[What the task asks] Among the lines below, restate word for word only those from the line with "Hunks in order.**" through the line with "no later reader.", with both end lines kept.
[[ Data under study, beginning ]]
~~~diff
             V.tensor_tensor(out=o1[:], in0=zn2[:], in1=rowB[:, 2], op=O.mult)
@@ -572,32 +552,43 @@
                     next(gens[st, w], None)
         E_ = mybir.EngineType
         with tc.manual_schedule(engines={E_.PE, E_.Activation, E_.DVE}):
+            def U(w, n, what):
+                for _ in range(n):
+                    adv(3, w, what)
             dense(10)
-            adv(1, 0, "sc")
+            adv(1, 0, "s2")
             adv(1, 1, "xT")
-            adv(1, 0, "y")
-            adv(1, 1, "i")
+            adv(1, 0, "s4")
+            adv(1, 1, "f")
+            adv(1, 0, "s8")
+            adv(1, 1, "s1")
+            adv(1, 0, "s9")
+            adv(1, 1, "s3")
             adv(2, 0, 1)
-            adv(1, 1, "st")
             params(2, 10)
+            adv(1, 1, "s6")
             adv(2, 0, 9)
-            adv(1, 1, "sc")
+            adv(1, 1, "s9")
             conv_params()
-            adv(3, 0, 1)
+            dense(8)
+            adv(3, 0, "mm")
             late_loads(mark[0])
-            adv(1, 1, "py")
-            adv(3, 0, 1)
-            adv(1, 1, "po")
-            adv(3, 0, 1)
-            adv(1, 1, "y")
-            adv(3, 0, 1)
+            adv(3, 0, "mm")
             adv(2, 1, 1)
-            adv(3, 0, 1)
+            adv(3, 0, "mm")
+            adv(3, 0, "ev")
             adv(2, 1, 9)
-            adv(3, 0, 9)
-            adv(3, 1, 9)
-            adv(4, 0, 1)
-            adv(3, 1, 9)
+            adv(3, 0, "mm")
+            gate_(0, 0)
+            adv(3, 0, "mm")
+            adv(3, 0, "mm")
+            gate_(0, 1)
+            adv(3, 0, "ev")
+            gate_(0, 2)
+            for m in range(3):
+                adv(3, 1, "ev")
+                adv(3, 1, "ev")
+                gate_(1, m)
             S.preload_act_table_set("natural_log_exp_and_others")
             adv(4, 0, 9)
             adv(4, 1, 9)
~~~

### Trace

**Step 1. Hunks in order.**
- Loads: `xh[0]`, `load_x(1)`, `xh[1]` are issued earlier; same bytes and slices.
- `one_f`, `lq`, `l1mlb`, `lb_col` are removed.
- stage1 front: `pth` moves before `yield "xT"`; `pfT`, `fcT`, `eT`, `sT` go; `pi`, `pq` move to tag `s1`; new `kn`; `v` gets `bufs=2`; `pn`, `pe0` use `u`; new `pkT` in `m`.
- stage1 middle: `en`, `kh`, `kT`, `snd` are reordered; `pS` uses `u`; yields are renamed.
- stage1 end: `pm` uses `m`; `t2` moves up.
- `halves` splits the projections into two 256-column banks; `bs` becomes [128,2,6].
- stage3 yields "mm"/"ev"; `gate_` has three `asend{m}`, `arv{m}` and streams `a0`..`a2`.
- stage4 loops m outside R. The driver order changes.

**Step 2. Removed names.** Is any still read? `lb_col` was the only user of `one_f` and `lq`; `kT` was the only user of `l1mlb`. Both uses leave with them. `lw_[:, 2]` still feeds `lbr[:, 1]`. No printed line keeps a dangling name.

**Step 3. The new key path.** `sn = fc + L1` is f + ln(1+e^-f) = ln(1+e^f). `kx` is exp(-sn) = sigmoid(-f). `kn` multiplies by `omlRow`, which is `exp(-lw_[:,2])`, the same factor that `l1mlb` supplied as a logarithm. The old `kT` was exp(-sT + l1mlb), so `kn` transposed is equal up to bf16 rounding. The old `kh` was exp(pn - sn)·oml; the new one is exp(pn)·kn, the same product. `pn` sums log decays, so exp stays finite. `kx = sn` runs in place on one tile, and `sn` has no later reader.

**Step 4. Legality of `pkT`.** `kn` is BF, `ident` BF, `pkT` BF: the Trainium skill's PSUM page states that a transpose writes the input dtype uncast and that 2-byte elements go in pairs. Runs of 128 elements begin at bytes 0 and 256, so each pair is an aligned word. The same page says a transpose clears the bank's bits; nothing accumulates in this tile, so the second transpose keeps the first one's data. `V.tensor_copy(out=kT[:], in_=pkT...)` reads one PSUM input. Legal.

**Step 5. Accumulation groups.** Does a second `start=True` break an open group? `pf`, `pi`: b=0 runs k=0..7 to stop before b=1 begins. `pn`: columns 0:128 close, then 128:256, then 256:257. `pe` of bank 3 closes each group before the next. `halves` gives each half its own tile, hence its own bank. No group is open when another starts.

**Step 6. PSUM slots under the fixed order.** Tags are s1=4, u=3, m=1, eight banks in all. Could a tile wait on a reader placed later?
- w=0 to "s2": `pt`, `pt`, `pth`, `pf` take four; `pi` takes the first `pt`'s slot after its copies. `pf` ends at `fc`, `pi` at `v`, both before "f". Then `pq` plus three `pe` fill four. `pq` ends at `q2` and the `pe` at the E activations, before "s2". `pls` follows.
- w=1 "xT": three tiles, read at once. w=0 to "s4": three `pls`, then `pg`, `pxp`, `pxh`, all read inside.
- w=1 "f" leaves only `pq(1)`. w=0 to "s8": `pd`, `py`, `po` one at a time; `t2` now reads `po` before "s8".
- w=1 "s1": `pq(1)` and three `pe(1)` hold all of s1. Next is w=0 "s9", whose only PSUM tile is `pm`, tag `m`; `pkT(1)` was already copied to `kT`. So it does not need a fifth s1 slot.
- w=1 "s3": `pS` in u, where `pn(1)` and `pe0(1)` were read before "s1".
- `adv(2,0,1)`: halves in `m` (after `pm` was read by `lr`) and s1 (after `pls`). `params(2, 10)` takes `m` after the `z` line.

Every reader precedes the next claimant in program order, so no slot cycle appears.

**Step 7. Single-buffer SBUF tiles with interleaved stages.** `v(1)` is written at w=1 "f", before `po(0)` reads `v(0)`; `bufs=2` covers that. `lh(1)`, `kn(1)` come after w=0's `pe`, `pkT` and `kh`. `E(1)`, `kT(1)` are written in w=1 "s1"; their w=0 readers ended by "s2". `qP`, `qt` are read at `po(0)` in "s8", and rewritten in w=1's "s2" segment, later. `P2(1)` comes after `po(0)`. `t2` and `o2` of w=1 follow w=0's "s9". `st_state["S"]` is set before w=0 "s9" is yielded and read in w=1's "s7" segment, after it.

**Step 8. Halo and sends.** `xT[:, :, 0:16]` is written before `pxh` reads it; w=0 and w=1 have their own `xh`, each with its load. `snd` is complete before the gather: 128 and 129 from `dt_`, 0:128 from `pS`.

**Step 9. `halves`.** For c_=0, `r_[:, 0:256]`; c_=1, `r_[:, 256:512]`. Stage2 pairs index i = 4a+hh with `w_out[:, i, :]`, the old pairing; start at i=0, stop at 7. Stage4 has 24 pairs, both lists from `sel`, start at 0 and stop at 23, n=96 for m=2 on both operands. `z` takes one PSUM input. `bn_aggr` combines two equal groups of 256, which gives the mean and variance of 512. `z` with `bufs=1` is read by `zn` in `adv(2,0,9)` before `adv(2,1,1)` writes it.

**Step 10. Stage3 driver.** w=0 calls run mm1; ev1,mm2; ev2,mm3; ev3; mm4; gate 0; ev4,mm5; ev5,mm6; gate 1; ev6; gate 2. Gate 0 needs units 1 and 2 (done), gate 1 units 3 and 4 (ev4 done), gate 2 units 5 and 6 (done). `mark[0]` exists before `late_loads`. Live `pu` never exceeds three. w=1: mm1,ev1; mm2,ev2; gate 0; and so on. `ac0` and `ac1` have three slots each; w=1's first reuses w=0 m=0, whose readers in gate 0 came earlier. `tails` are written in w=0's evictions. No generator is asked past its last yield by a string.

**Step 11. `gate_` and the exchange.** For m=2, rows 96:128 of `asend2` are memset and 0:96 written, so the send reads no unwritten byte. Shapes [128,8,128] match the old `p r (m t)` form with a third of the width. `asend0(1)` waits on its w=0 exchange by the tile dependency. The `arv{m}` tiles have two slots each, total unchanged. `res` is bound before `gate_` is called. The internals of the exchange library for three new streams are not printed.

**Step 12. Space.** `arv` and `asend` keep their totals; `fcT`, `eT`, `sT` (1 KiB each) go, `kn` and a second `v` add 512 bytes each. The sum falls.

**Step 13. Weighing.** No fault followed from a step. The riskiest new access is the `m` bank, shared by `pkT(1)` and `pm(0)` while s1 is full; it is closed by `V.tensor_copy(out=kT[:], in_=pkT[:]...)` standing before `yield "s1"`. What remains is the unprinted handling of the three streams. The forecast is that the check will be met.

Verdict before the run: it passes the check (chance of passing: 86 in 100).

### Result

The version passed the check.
[[ Data under study, end ]]
[Worked solution]
**Step 1. Hunks in order.**
- Loads: `xh[0]`, `load_x(1)`, `xh[1]` are issued earlier; same bytes and slices.
- `one_f`, `lq`, `l1mlb`, `lb_col` are removed.
- stage1 front: `pth` moves before `yield "xT"`; `pfT`, `fcT`, `eT`, `sT` go; `pi`, `pq` move to tag `s1`; new `kn`; `v` gets `bufs=2`; `pn`, `pe0` use `u`; new `pkT` in `m`.
- stage1 middle: `en`, `kh`, `kT`, `snd` are reordered; `pS` uses `u`; yields are renamed.
- stage1 end: `pm` uses `m`; `t2` moves up.
- `halves` splits the projections into two 256-column banks; `bs` becomes [128,2,6].
- stage3 yields "mm"/"ev"; `gate_` has three `asend{m}`, `arv{m}` and streams `a0`..`a2`.
- stage4 loops m outside R. The driver order changes.

**Step 2. Removed names.** Is any still read? `lb_col` was the only user of `one_f` and `lq`; `kT` was the only user of `l1mlb`. Both uses leave with them. `lw_[:, 2]` still feeds `lbr[:, 1]`. No printed line keeps a dangling name.

**Step 3. The new key path.** `sn = fc + L1` is f + ln(1+e^-f) = ln(1+e^f). `kx` is exp(-sn) = sigmoid(-f). `kn` multiplies by `omlRow`, which is `exp(-lw_[:,2])`, the same factor that `l1mlb` supplied as a logarithm. The old `kT` was exp(-sT + l1mlb), so `kn` transposed is equal up to bf16 rounding. The old `kh` was exp(pn - sn)·oml; the new one is exp(pn)·kn, the same product. `pn` sums log decays, so exp stays finite. `kx = sn` runs in place on one tile, and `sn` has no later reader.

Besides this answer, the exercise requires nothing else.